■ **Directions for this task**
Restating the records exactly is the whole task.

** Provided data follows **

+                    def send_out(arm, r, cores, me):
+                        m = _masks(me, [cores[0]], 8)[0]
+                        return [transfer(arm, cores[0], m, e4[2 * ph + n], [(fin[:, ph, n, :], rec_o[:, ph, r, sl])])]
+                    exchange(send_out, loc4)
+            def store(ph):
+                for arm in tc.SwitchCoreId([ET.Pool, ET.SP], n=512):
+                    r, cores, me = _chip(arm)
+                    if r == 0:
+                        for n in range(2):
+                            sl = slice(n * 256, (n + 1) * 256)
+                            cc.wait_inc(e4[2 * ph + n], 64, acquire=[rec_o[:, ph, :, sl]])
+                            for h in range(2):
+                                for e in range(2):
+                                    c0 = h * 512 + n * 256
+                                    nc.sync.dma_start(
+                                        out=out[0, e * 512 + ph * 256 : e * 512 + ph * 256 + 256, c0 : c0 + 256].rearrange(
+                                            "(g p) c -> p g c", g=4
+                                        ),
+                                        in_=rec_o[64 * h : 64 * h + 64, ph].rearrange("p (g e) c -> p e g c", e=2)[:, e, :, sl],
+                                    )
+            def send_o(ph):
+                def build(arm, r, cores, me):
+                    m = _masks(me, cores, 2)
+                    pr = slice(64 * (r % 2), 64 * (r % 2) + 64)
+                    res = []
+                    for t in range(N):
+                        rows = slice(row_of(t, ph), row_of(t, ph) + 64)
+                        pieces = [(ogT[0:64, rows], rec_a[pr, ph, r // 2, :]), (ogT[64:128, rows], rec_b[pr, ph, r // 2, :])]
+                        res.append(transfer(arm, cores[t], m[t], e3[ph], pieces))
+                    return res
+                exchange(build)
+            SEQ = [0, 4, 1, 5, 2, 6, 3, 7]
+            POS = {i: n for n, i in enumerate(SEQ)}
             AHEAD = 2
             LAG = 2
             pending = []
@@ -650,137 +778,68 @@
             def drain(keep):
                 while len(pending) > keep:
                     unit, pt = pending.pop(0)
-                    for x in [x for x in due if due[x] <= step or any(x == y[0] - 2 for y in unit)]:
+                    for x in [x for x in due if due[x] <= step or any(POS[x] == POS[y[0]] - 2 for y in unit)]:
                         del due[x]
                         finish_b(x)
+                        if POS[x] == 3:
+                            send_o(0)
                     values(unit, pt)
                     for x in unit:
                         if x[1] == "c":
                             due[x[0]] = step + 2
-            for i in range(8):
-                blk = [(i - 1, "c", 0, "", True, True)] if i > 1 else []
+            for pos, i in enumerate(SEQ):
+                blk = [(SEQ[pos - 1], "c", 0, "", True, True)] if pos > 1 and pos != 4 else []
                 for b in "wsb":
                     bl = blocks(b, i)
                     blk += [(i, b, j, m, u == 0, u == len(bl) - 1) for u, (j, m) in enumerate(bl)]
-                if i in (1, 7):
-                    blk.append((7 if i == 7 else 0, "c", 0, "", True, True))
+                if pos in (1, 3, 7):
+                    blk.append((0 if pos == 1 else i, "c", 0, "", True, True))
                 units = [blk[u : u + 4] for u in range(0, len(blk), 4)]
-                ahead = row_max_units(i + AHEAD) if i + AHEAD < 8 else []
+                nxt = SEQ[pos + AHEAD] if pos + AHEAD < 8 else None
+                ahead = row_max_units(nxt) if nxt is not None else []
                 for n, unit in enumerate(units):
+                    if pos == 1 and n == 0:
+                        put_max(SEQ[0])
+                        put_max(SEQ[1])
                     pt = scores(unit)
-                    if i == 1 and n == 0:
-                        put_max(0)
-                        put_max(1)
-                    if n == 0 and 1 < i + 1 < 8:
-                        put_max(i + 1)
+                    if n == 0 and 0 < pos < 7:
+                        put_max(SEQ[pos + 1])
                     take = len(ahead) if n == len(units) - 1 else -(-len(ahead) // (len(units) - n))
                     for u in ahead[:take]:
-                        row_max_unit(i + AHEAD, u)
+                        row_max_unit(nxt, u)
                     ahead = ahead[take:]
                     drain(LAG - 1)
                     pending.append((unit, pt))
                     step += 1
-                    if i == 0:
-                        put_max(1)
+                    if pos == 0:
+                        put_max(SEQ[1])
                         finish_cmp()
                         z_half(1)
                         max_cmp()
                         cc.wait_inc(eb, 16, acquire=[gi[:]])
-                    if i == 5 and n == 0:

** End of Provided data **

■ **Answer box**
+                    def send_out(arm, r, cores, me):
+                        m = _masks(me, [cores[0]], 8)[0]
+                        return [transfer(arm, cores[0], m, e4[2 * ph + n], [(fin[:, ph, n, :], rec_o[:, ph, r, sl])])]
+                    exchange(send_out, loc4)
+            def store(ph):
+                for arm in tc.SwitchCoreId([ET.Pool, ET.SP], n=512):
+                    r, cores, me = _chip(arm)
+                    if r == 0:
+                        for n in range(2):
+                            sl = slice(n * 256, (n + 1) * 256)
+                            cc.wait_inc(e4[2 * ph + n], 64, acquire=[rec_o[:, ph, :, sl]])
+                            for h in range(2):
+                                for e in range(2):
+                                    c0 = h * 512 + n * 256
+                                    nc.sync.dma_start(
+                                        out=out[0, e * 512 + ph * 256 : e * 512 + ph * 256 + 256, c0 : c0 + 256].rearrange(
+                                            "(g p) c -> p g c", g=4
+                                        ),
+                                        in_=rec_o[64 * h : 64 * h + 64, ph].rearrange("p (g e) c -> p e g c", e=2)[:, e, :, sl],
+                                    )
+            def send_o(ph):
+                def build(arm, r, cores, me):
+                    m = _masks(me, cores, 2)
+                    pr = slice(64 * (r % 2), 64 * (r % 2) + 64)
+                    res = []
+                    for t in range(N):
+                        rows = slice(row_of(t, ph), row_of(t, ph) + 64)
+                        pieces = [(ogT[0:64, rows], rec_a[pr, ph, r // 2, :]), (ogT[64:128, rows], rec_b[pr, ph, r // 2, :])]
+                        res.append(transfer(arm, cores[t], m[t], e3[ph], pieces))
+                    return res
+                exchange(build)
+            SEQ = [0, 4, 1, 5, 2, 6, 3, 7]
+            POS = {i: n for n, i in enumerate(SEQ)}
             AHEAD = 2
             LAG = 2
             pending = []
@@ -650,137 +778,68 @@
             def drain(keep):
                 while len(pending) > keep:
                     unit, pt = pending.pop(0)
-                    for x in [x for x in due if due[x] <= step or any(x == y[0] - 2 for y in unit)]:
+                    for x in [x for x in due if due[x] <= step or any(POS[x] == POS[y[0]] - 2 for y in unit)]:
                         del due[x]
                         finish_b(x)
+                        if POS[x] == 3:
+                            send_o(0)
                     values(unit, pt)
                     for x in unit:
                         if x[1] == "c":
                             due[x[0]] = step + 2
-            for i in range(8):
-                blk = [(i - 1, "c", 0, "", True, True)] if i > 1 else []
+            for pos, i in enumerate(SEQ):
+                blk = [(SEQ[pos - 1], "c", 0, "", True, True)] if pos > 1 and pos != 4 else []
                 for b in "wsb":
                     bl = blocks(b, i)
                     blk += [(i, b, j, m, u == 0, u == len(bl) - 1) for u, (j, m) in enumerate(bl)]
-                if i in (1, 7):
-                    blk.append((7 if i == 7 else 0, "c", 0, "", True, True))
+                if pos in (1, 3, 7):
+                    blk.append((0 if pos == 1 else i, "c", 0, "", True, True))
                 units = [blk[u : u + 4] for u in range(0, len(blk), 4)]
-                ahead = row_max_units(i + AHEAD) if i + AHEAD < 8 else []
+                nxt = SEQ[pos + AHEAD] if pos + AHEAD < 8 else None
+                ahead = row_max_units(nxt) if nxt is not None else []
                 for n, unit in enumerate(units):
+                    if pos == 1 and n == 0:
+                        put_max(SEQ[0])
+                        put_max(SEQ[1])
                     pt = scores(unit)
-                    if i == 1 and n == 0:
-                        put_max(0)
-                        put_max(1)
-                    if n == 0 and 1 < i + 1 < 8:
-                        put_max(i + 1)
+                    if n == 0 and 0 < pos < 7:
+                        put_max(SEQ[pos + 1])
                     take = len(ahead) if n == len(units) - 1 else -(-len(ahead) // (len(units) - n))
                     for u in ahead[:take]:
-                        row_max_unit(i + AHEAD, u)
+                        row_max_unit(nxt, u)
                     ahead = ahead[take:]
                     drain(LAG - 1)
                     pending.append((unit, pt))
                     step += 1
-                    if i == 0:
-                        put_max(1)
+                    if pos == 0:
+                        put_max(SEQ[1])
                         finish_cmp()
                         z_half(1)
                         max_cmp()
                         cc.wait_inc(eb, 16, acquire=[gi[:]])
-                    if i == 5 and n == 0:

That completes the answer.